### WORK ITEM
Tally up the lines below that carry the word "becomes", answering with the figure alone.
**** SUPPLIED DATA ****
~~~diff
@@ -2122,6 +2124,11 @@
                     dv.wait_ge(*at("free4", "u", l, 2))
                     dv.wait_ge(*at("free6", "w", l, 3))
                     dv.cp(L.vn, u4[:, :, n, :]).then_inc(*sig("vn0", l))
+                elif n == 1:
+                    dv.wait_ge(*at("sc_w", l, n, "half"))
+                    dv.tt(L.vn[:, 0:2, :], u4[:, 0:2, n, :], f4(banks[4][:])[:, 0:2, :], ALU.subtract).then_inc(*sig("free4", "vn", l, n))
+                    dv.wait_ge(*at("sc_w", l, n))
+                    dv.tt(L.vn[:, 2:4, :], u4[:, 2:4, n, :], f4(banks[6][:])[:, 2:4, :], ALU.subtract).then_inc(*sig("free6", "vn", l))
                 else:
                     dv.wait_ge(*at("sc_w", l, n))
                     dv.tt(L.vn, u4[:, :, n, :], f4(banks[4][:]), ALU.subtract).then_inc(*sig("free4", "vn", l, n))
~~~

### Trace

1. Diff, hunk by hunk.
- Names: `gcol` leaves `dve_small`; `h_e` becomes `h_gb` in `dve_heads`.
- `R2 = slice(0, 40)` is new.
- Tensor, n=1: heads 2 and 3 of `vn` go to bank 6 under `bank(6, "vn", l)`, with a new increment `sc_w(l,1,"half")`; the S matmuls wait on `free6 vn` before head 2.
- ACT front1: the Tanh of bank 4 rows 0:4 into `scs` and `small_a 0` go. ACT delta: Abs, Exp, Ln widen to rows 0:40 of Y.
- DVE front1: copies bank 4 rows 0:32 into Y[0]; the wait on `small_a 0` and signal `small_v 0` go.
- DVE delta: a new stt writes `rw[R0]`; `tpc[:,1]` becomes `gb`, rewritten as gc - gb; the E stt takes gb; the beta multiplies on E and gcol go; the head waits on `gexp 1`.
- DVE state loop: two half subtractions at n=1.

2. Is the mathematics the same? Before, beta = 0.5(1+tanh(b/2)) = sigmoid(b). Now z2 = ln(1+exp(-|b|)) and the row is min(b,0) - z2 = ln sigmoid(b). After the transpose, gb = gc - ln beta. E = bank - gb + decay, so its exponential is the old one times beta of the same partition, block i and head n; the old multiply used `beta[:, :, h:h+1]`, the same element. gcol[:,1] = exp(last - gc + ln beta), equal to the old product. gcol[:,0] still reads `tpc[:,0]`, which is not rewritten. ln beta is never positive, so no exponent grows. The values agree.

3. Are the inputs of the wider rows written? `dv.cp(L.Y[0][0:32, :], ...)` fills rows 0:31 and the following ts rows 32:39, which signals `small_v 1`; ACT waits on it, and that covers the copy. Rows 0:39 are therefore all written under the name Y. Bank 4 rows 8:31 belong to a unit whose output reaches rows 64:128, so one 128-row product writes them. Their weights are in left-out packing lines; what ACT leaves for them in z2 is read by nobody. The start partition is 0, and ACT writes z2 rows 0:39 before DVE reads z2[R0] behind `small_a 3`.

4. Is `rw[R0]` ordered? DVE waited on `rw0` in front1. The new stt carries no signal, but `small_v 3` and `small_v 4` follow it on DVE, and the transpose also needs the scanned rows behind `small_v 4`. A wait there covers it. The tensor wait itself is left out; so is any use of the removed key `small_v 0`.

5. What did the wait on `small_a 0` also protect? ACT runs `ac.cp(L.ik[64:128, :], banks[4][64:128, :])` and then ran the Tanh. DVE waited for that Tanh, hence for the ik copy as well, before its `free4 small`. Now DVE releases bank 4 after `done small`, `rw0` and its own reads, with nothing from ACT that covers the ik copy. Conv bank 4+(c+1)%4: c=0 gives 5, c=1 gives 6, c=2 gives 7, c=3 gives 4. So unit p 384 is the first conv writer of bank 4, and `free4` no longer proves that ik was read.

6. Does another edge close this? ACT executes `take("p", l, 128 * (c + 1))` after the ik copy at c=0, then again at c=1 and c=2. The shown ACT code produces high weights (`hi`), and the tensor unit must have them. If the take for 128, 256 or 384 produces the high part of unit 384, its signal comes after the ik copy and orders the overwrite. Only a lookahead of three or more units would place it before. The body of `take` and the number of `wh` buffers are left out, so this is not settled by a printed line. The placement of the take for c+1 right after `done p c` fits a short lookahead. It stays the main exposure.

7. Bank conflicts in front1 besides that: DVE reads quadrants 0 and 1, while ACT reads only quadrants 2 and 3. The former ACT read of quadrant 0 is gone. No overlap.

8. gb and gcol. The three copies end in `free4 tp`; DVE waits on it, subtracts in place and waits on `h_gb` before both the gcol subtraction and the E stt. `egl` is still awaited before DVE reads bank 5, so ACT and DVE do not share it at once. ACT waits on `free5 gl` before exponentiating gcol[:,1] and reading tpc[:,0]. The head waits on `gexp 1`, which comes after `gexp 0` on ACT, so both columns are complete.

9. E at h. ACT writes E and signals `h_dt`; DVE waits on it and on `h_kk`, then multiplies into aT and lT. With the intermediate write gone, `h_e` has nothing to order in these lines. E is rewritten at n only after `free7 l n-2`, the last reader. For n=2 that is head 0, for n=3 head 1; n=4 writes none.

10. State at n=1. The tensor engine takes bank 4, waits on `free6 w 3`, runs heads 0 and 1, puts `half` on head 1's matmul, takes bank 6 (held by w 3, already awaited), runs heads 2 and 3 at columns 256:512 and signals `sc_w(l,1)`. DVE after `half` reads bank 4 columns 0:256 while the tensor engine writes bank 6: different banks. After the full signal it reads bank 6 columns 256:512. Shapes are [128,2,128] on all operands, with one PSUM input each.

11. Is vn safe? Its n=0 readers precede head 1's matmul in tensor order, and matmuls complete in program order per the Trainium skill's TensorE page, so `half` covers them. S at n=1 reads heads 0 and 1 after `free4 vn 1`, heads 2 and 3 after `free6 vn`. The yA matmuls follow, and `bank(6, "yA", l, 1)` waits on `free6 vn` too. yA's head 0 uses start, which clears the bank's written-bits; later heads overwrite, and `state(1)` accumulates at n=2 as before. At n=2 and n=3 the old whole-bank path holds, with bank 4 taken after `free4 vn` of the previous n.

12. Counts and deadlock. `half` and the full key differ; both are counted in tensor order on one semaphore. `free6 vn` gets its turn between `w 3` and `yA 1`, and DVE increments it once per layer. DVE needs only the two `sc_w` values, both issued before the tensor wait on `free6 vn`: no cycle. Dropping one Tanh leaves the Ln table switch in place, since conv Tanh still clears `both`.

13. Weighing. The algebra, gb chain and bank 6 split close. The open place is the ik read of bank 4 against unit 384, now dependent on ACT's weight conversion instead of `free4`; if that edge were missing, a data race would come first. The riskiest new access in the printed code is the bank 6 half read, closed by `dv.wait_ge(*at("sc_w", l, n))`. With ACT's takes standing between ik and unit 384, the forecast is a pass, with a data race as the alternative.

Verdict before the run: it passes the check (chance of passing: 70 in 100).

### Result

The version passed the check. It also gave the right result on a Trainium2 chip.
****
### SOLUTION FOR THIS TASK
2